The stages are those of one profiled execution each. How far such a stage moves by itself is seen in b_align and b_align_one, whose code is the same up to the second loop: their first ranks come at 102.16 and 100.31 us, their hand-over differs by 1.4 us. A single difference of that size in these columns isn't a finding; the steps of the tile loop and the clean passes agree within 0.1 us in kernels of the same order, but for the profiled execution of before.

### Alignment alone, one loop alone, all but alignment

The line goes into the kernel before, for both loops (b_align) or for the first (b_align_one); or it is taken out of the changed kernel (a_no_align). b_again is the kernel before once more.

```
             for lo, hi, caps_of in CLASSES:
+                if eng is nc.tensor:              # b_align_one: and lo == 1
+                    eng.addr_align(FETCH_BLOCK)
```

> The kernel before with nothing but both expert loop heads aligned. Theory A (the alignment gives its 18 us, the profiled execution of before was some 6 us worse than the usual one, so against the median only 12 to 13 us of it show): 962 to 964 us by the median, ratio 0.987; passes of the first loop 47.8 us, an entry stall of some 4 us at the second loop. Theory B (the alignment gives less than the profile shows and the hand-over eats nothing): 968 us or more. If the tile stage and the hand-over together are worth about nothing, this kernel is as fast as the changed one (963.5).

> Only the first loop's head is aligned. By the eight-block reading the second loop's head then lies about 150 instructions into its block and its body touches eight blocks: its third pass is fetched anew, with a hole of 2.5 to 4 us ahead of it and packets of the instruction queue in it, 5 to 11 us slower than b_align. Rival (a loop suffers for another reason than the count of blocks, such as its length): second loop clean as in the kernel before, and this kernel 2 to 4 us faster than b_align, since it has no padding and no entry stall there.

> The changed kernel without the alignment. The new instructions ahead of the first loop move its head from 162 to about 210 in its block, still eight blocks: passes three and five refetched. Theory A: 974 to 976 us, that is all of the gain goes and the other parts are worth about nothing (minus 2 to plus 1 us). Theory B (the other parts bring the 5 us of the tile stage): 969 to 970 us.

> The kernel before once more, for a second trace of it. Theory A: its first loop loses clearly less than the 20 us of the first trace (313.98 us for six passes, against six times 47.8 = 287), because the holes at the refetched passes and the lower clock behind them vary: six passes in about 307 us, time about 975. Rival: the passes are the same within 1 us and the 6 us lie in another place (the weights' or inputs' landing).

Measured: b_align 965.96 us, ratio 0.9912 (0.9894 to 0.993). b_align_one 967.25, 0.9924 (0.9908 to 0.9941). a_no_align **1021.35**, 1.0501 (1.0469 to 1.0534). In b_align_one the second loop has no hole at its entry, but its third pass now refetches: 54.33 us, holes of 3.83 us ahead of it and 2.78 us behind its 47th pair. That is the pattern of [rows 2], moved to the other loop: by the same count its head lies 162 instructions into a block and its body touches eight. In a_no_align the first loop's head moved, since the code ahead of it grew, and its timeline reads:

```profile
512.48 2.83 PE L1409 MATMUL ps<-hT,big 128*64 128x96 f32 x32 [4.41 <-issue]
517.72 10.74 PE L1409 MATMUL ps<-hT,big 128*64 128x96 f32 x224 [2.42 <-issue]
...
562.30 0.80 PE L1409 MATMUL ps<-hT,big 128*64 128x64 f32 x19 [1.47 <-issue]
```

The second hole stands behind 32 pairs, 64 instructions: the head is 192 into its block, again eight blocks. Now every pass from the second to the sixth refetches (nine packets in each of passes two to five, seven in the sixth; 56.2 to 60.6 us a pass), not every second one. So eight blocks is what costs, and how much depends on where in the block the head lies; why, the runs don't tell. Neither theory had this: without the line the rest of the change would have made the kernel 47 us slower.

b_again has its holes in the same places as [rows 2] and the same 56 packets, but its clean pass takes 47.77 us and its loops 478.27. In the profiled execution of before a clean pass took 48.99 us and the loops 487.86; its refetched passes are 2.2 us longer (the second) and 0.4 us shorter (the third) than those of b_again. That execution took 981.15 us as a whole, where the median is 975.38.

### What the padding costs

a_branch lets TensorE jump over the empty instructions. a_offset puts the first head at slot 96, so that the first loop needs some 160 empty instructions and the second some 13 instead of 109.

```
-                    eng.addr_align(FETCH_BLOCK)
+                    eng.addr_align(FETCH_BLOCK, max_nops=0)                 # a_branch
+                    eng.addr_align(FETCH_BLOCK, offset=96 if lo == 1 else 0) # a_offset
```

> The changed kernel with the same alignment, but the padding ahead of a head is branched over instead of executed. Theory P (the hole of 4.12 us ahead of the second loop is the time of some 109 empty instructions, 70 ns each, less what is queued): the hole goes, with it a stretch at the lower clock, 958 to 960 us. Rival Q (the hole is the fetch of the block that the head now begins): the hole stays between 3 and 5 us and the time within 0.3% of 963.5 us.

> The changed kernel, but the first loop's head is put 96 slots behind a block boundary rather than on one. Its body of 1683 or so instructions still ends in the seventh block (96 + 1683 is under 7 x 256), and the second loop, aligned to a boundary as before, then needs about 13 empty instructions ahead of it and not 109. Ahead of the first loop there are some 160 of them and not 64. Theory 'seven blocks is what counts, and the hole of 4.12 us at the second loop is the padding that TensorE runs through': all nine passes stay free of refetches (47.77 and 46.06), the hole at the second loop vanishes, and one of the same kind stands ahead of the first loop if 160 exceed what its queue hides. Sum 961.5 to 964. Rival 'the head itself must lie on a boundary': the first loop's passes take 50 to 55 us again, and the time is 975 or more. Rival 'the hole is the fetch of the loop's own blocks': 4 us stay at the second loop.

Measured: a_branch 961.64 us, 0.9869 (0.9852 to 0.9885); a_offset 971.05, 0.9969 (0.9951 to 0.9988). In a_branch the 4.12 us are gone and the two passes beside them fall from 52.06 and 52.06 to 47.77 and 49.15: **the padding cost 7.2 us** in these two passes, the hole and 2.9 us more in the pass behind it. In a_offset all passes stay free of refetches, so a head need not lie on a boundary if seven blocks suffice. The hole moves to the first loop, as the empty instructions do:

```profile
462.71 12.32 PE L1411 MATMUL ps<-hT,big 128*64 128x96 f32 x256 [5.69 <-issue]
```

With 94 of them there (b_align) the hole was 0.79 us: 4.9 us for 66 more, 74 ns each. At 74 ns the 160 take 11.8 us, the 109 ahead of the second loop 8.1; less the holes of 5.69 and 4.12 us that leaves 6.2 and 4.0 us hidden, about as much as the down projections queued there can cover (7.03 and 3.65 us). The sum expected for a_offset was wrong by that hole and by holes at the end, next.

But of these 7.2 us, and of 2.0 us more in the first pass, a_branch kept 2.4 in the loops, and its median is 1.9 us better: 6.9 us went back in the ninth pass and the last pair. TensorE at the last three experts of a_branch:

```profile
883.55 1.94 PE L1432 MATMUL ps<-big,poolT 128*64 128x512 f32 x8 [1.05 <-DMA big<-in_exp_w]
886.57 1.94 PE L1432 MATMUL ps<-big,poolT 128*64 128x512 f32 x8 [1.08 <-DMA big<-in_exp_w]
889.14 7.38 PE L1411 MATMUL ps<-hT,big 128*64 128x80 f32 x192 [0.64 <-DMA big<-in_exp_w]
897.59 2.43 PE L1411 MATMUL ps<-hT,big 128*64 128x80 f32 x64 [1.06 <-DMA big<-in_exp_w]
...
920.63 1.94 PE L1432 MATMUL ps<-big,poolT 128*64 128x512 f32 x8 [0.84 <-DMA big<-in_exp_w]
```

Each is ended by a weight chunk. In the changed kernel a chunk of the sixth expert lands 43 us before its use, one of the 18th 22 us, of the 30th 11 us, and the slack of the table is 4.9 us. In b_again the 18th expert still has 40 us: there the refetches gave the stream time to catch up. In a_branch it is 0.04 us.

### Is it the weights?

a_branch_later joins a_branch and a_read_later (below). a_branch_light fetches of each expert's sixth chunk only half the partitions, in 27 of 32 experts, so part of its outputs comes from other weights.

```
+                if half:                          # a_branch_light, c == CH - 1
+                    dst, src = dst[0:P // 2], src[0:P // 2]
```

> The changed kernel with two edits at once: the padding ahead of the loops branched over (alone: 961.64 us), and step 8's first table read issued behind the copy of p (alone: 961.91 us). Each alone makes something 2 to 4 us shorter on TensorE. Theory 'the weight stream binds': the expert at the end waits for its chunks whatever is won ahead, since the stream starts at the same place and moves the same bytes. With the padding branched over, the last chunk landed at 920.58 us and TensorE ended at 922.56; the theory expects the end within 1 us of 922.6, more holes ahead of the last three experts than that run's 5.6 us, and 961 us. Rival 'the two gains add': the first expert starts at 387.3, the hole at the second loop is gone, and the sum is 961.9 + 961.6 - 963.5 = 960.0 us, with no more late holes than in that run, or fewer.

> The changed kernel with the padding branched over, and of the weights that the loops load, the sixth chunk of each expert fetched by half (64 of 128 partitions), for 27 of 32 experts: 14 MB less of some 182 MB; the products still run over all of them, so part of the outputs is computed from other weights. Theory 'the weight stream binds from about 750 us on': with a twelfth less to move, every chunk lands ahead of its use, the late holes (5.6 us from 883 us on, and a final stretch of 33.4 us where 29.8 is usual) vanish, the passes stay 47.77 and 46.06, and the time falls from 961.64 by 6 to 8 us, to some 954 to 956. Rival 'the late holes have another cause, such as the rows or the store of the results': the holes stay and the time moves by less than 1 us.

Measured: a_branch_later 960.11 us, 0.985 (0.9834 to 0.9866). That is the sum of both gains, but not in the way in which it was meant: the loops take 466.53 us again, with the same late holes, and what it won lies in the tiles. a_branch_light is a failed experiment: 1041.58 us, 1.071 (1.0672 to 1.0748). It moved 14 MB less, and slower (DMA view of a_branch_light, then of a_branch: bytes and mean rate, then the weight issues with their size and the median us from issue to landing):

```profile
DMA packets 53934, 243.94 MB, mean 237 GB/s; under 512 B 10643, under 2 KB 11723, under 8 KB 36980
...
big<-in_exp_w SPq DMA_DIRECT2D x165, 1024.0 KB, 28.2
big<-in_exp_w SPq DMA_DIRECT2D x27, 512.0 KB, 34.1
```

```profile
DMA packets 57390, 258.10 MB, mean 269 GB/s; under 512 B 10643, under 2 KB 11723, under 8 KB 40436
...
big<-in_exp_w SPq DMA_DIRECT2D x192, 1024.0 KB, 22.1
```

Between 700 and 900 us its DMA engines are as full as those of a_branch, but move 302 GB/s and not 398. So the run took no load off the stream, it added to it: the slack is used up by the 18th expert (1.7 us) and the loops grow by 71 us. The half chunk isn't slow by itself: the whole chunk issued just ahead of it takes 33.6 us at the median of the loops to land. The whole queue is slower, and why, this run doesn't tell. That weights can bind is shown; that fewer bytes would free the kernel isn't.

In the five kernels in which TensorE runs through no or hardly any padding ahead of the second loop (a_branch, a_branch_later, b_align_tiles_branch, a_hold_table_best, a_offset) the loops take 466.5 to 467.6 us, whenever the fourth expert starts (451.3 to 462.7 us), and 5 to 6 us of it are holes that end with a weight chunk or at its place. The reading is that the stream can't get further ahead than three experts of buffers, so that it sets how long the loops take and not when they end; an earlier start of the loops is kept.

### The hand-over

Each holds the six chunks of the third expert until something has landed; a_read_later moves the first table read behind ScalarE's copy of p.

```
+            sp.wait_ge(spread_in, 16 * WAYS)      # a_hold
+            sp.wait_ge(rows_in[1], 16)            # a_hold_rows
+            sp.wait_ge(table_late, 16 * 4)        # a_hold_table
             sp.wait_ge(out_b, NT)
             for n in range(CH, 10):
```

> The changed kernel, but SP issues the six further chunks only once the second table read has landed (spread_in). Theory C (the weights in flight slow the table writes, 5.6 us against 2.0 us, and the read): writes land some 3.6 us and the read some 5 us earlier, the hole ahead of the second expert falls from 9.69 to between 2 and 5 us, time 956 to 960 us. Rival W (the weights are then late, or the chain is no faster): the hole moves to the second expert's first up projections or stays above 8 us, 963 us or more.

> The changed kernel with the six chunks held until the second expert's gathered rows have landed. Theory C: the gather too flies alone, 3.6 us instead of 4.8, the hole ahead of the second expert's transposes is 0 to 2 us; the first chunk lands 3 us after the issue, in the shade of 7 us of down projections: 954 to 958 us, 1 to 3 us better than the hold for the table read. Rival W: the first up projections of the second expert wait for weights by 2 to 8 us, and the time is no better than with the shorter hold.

* * * * * * * * *

__What is expected__
Write down how many lines above contain the string "poolT", and nothing besides.

__Your response__
3